• **Exercise aim**: Reduce the material below to its lines containing "back".

BEGIN Input data

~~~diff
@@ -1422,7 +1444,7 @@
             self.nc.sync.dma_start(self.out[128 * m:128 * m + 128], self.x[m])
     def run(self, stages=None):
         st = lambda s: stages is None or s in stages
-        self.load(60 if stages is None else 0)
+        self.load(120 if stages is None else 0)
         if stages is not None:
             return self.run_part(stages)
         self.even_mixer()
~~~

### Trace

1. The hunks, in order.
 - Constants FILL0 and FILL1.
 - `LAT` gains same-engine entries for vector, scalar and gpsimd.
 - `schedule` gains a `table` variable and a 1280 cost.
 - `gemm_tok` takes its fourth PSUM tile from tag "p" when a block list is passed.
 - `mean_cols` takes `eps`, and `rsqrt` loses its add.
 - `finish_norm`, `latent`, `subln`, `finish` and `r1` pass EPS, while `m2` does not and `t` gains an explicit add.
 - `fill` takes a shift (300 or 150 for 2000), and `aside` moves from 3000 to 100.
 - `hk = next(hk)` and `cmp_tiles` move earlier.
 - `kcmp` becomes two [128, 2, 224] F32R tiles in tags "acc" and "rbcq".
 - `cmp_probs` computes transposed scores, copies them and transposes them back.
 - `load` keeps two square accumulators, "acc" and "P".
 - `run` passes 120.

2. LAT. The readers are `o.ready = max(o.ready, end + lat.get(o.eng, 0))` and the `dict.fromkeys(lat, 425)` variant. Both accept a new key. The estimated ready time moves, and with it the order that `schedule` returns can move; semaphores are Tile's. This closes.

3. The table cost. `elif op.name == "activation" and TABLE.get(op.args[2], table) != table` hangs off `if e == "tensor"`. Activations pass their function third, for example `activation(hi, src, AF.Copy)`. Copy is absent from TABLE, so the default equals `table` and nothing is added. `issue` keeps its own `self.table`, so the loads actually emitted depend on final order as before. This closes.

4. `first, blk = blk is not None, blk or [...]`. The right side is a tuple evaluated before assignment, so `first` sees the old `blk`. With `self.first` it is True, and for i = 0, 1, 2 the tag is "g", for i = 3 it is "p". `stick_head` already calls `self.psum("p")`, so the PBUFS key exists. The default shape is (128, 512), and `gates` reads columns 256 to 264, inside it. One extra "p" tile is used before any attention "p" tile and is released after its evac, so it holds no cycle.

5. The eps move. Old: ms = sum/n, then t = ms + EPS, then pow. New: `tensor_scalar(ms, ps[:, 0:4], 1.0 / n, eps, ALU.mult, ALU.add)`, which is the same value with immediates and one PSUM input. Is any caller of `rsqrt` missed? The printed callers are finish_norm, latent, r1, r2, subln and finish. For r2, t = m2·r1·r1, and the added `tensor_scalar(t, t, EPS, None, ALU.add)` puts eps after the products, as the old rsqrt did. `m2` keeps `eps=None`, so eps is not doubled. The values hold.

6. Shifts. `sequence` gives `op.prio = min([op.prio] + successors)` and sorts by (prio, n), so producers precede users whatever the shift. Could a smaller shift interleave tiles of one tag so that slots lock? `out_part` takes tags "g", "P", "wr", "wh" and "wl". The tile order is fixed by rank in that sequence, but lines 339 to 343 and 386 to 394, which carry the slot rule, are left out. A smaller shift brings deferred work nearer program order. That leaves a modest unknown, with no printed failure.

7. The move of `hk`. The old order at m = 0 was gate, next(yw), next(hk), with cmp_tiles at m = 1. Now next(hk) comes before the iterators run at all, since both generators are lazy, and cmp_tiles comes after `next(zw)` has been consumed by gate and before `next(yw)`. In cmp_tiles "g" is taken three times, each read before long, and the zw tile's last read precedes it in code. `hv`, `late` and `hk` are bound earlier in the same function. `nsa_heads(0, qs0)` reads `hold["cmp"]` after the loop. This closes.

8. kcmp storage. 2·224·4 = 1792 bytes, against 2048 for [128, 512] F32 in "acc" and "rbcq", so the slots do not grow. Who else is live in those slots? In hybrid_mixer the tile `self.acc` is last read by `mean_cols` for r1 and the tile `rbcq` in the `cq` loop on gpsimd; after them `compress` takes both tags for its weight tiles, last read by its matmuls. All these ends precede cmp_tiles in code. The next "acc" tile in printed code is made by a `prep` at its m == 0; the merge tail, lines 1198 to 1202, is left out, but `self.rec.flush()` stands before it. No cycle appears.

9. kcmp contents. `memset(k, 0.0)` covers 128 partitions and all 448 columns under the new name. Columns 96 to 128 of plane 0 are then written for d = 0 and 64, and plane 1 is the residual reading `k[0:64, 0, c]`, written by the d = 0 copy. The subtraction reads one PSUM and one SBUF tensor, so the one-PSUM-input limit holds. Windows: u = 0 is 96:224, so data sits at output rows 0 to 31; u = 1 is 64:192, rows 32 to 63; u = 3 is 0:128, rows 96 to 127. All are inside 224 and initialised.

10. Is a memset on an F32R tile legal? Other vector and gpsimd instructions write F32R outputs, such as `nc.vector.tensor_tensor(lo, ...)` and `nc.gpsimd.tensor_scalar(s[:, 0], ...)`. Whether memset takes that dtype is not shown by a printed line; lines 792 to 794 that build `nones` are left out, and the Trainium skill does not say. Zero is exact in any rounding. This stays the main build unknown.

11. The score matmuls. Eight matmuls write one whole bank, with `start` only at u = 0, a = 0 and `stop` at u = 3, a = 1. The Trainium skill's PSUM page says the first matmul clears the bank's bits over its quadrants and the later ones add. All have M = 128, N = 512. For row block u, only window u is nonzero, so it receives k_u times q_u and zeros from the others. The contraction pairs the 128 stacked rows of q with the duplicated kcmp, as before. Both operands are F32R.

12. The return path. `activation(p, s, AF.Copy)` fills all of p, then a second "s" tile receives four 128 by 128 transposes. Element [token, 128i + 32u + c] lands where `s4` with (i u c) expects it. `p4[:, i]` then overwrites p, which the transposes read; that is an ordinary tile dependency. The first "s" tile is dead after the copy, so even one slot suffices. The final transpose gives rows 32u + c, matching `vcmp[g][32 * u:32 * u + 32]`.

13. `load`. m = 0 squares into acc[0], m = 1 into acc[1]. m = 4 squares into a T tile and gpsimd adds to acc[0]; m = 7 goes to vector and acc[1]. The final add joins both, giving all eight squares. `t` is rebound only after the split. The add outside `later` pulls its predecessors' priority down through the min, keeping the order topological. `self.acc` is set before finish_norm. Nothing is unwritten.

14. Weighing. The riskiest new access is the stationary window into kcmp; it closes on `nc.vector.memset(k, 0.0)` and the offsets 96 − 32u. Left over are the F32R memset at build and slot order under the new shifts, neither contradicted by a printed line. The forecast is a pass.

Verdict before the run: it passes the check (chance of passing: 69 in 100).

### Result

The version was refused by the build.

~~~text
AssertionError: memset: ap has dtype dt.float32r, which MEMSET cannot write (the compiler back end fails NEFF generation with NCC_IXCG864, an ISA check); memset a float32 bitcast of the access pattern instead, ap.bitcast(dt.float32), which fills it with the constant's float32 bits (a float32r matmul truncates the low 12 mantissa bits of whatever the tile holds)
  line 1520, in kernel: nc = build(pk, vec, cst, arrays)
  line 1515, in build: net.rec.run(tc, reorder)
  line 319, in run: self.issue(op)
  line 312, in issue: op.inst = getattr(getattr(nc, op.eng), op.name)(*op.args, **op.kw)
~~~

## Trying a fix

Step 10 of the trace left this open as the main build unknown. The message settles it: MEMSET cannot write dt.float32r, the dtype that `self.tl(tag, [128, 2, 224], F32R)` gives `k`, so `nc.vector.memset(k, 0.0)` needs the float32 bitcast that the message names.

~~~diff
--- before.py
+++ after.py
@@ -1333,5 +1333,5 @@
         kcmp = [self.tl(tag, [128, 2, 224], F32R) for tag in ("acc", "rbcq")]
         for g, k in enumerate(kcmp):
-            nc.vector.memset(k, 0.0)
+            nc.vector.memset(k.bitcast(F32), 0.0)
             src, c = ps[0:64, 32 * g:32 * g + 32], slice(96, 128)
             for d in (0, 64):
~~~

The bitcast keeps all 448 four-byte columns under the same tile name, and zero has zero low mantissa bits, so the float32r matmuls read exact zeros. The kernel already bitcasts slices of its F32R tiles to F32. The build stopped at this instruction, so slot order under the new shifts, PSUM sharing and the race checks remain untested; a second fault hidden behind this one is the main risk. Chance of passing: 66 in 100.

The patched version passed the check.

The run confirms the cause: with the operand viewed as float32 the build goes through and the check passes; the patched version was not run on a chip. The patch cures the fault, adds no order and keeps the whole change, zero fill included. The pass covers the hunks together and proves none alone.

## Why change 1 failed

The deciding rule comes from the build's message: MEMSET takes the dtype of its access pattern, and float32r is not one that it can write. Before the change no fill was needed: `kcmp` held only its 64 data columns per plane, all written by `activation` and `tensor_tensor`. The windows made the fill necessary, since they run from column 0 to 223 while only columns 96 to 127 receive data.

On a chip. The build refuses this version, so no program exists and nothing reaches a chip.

END Input data

• **Solution**:
 - `cmp_probs` computes transposed scores, copies them and transposes them back.
AssertionError: memset: ap has dtype dt.float32r, which MEMSET cannot write (the compiler back end fails NEFF generation with NCC_IXCG864, an ISA check); memset a float32 bitcast of the access pattern instead, ap.bitcast(dt.float32), which fills it with the constant's float32 bits (a float32r matmul truncates the low 12 mantissa bits of whatever the tile holds)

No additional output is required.